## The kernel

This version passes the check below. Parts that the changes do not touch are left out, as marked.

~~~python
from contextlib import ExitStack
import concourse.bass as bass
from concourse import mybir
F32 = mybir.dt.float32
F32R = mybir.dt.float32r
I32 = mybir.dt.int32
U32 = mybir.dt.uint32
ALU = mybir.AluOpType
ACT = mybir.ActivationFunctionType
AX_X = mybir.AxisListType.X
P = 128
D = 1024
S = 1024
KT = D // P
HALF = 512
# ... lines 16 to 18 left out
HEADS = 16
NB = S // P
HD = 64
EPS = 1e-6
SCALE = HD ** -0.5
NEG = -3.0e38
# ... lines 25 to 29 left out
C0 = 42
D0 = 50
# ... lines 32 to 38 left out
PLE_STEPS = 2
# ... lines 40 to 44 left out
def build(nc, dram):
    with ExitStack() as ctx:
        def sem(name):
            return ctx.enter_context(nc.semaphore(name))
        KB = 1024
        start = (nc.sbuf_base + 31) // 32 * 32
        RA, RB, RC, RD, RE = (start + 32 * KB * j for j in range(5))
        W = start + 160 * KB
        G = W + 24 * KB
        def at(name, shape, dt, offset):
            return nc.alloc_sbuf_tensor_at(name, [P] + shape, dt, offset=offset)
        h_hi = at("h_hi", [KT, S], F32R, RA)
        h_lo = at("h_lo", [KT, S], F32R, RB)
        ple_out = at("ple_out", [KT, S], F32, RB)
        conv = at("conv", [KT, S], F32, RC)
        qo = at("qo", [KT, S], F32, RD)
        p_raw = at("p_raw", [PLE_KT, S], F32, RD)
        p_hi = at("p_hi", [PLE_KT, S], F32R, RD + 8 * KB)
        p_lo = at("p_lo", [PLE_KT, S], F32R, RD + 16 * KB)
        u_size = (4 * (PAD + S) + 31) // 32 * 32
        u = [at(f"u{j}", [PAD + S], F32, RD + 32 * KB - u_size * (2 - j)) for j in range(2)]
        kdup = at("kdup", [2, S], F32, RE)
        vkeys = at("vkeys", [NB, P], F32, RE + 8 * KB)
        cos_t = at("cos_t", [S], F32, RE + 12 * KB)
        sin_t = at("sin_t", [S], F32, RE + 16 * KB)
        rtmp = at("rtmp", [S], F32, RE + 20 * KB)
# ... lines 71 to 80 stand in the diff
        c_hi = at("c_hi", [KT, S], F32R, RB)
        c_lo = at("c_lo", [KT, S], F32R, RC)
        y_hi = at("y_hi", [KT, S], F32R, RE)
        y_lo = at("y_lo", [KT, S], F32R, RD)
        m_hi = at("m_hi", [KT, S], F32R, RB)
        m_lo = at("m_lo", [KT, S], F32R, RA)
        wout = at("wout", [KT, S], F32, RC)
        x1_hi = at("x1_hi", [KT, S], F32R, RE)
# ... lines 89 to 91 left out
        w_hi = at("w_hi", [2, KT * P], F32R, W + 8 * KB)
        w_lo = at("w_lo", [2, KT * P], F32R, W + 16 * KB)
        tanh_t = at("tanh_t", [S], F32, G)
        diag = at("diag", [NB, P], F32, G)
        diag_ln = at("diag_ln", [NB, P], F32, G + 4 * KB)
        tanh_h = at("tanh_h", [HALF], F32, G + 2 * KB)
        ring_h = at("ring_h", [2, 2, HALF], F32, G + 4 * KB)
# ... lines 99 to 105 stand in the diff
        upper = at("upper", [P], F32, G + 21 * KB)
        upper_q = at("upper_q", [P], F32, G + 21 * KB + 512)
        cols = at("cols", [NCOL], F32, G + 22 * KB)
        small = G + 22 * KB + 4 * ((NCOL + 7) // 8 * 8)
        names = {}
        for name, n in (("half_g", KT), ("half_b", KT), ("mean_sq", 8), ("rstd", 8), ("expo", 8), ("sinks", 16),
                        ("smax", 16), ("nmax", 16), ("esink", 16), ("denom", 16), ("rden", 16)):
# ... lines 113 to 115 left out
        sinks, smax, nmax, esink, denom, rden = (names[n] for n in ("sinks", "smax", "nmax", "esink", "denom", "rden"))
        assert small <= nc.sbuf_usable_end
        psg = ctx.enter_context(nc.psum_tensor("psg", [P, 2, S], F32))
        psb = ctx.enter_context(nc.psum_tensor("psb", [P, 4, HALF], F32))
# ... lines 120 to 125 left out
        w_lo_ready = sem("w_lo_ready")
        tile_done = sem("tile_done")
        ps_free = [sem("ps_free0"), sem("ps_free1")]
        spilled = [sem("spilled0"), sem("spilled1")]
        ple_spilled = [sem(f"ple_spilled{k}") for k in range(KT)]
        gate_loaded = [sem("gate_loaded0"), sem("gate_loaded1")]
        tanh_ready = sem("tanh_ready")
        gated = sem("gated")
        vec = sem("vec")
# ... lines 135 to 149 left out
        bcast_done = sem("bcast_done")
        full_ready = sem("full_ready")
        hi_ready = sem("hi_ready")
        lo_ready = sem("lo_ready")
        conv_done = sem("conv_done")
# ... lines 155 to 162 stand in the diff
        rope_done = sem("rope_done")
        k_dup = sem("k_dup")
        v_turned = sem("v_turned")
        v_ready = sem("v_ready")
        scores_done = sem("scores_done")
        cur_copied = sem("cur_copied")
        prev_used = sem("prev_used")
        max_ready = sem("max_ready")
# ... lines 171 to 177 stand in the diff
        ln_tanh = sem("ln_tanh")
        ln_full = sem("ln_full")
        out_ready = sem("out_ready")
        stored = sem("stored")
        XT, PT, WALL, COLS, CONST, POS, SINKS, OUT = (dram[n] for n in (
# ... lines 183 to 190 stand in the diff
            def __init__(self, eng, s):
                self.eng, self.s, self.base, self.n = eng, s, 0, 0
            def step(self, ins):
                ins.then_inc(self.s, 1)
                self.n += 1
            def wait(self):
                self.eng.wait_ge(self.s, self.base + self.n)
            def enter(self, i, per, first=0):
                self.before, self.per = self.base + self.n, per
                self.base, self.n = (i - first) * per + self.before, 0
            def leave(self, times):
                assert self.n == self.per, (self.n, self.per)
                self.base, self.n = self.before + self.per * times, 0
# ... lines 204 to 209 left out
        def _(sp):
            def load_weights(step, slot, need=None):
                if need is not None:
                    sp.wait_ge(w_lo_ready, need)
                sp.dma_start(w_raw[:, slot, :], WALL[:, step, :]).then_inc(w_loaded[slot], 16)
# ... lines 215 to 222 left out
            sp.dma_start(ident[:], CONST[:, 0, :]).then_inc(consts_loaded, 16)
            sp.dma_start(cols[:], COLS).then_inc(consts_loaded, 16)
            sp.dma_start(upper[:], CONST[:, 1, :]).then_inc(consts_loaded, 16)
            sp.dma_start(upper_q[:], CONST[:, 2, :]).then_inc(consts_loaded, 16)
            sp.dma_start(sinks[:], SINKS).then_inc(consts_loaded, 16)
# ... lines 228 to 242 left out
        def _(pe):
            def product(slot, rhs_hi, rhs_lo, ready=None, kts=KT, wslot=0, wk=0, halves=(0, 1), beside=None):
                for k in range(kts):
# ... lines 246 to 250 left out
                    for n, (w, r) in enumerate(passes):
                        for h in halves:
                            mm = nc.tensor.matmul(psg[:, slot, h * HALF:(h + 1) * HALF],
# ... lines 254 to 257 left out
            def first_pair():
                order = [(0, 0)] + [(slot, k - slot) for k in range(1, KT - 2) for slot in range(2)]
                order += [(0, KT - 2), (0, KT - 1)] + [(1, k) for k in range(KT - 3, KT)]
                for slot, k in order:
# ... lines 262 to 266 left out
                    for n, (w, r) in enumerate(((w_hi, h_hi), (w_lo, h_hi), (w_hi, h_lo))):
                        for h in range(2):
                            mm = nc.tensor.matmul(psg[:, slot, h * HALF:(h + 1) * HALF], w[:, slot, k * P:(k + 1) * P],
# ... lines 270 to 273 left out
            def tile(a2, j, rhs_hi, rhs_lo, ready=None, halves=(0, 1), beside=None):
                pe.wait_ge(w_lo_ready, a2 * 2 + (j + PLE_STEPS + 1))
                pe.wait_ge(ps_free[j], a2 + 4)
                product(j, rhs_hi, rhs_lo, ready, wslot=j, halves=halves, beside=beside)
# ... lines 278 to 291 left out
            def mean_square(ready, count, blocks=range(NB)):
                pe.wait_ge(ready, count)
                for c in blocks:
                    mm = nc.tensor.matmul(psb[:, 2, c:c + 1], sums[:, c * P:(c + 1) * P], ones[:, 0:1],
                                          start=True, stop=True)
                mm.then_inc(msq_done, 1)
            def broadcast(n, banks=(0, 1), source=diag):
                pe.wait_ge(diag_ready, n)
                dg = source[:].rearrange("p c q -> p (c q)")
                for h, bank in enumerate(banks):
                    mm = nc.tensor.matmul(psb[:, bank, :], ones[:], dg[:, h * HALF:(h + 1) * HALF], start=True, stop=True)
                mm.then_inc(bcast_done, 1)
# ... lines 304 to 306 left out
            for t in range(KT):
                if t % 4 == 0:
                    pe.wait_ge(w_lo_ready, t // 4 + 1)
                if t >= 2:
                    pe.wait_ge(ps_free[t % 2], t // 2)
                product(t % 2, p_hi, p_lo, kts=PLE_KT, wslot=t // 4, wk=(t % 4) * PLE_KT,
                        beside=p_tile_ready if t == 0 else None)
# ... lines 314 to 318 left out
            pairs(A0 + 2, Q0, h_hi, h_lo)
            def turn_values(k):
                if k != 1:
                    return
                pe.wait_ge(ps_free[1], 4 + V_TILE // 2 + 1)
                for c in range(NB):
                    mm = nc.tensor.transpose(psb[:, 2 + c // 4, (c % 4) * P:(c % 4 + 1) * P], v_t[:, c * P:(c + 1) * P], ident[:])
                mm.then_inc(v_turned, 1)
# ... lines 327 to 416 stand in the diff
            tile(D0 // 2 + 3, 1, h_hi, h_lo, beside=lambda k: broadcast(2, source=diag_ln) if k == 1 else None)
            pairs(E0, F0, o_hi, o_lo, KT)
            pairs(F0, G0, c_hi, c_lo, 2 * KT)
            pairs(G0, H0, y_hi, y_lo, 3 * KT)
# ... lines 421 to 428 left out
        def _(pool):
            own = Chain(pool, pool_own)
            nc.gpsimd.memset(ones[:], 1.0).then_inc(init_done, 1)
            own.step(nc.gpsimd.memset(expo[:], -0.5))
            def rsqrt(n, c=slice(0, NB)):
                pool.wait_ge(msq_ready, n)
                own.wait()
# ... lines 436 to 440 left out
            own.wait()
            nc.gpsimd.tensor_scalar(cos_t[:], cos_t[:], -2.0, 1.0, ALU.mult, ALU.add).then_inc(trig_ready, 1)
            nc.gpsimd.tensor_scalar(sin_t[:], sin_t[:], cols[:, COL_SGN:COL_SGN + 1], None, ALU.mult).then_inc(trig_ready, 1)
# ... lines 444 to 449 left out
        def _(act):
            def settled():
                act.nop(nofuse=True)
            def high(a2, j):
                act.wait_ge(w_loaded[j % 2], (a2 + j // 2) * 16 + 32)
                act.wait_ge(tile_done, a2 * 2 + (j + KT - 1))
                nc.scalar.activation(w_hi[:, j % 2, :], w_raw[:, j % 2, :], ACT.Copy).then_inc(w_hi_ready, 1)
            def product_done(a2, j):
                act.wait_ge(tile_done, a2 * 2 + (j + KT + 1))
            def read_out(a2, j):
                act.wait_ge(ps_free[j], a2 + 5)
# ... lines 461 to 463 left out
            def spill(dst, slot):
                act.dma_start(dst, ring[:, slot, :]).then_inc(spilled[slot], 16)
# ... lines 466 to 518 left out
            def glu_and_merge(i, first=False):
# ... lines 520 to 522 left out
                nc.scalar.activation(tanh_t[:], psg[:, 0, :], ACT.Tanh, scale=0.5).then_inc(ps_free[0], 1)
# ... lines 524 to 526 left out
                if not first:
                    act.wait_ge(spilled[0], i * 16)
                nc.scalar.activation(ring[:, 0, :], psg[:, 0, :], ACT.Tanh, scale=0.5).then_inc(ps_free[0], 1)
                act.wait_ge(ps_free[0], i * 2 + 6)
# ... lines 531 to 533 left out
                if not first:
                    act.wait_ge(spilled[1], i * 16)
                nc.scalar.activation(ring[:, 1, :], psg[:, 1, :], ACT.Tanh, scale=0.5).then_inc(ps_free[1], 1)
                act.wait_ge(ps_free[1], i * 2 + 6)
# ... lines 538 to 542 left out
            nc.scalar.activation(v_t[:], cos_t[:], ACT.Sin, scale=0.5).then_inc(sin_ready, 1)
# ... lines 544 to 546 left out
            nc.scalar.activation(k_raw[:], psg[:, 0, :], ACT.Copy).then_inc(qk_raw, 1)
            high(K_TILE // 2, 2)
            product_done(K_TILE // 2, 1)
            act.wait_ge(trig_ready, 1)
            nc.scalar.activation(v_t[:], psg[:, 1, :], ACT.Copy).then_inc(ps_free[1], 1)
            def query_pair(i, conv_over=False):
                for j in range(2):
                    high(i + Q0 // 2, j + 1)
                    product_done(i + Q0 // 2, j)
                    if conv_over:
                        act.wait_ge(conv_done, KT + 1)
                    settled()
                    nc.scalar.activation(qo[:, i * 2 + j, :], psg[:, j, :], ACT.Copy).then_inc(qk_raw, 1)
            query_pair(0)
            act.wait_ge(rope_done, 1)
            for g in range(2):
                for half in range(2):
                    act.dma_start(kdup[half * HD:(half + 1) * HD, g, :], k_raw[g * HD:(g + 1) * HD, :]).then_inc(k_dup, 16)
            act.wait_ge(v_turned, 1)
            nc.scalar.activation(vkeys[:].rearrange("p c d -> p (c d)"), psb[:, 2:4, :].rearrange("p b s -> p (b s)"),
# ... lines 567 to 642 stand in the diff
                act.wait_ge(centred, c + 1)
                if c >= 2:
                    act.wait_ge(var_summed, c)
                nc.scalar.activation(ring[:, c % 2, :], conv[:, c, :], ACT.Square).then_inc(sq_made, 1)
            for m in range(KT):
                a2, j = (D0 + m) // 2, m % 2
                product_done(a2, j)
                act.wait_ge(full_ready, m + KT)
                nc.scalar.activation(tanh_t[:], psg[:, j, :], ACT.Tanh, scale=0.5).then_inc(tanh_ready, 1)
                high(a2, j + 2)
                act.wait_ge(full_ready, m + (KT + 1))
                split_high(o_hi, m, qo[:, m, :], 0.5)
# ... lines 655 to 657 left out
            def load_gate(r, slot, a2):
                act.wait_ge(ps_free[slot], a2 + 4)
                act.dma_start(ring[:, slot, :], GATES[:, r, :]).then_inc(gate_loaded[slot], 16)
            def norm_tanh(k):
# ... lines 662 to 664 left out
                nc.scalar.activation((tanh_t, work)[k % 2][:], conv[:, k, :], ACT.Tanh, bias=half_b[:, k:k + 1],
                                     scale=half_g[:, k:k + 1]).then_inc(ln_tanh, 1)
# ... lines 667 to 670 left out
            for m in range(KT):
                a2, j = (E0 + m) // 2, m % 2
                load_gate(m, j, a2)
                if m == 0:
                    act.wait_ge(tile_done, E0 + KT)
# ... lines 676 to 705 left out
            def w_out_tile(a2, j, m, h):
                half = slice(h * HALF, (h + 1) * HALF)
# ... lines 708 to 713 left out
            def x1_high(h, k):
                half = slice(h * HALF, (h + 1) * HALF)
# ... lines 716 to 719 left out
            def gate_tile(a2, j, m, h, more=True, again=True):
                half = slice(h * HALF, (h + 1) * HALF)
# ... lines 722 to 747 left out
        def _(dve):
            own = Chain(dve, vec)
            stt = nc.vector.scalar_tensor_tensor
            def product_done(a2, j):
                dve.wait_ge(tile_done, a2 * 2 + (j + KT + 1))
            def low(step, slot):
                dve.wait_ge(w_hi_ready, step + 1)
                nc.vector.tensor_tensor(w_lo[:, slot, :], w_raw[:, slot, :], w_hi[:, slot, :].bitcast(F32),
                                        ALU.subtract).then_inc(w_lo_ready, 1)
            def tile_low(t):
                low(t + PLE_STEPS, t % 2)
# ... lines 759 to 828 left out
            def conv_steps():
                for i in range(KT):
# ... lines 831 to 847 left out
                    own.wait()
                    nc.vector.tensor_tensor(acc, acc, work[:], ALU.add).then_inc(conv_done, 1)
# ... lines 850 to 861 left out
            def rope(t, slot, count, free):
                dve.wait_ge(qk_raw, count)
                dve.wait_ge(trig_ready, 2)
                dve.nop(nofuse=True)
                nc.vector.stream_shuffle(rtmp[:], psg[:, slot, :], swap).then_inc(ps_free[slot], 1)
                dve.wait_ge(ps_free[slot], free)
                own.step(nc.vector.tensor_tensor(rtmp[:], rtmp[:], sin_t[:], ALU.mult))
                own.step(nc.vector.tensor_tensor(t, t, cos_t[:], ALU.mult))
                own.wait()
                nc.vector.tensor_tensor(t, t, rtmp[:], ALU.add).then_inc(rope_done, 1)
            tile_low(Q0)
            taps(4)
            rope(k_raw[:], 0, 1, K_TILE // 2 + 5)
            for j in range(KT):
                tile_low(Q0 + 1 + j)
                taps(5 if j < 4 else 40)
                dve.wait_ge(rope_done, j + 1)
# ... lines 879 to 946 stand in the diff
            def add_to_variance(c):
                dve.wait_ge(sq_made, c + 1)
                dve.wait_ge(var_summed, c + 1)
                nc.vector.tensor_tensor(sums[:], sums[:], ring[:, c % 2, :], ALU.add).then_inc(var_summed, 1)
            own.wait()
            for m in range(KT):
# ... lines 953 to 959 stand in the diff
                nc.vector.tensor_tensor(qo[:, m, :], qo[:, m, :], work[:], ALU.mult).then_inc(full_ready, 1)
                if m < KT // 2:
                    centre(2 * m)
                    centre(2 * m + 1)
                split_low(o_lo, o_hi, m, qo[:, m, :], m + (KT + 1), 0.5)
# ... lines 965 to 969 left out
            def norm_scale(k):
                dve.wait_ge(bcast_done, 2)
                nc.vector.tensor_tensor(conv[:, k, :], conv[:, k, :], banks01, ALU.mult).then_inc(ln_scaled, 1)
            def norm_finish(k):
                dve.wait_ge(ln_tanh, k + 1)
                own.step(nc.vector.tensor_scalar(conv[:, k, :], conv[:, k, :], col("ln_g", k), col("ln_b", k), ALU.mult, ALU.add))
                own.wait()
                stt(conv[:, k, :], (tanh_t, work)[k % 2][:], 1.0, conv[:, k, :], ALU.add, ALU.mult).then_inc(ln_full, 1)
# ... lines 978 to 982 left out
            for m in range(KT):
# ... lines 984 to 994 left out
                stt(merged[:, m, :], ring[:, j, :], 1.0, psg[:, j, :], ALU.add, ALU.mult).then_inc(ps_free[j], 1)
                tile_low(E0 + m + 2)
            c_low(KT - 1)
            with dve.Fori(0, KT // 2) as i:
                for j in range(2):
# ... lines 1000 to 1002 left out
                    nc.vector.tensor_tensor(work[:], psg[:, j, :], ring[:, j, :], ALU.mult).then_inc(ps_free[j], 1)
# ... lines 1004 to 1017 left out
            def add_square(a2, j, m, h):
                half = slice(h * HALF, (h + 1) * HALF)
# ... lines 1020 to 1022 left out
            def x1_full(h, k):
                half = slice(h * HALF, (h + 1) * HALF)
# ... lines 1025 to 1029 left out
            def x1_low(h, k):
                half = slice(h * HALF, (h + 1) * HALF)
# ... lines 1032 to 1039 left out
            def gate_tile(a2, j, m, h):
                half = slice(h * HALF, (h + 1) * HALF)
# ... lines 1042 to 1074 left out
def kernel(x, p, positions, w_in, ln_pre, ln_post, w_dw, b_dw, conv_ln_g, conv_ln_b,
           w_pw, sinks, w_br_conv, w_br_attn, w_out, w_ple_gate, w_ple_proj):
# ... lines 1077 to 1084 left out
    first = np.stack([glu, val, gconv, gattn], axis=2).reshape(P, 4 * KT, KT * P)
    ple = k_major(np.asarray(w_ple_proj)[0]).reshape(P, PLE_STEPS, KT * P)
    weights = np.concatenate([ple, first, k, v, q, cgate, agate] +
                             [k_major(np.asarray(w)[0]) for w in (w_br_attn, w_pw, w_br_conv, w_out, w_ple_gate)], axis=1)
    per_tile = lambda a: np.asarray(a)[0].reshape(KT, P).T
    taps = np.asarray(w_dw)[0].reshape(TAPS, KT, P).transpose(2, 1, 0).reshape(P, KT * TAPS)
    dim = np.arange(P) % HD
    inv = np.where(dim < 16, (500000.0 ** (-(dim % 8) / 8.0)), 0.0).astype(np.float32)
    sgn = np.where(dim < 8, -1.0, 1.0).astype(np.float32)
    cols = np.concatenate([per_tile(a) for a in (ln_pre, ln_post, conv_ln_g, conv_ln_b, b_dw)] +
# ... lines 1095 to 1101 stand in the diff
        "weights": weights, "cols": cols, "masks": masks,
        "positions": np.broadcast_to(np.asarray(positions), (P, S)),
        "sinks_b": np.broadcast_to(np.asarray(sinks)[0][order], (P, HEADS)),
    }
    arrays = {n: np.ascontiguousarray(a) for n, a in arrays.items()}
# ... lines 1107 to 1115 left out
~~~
****************************************
> [Instructions to follow]: Line count for the string "esink": please say how many lines in the entries above contain it, with no other words.

> [Solution to the exercise]: 2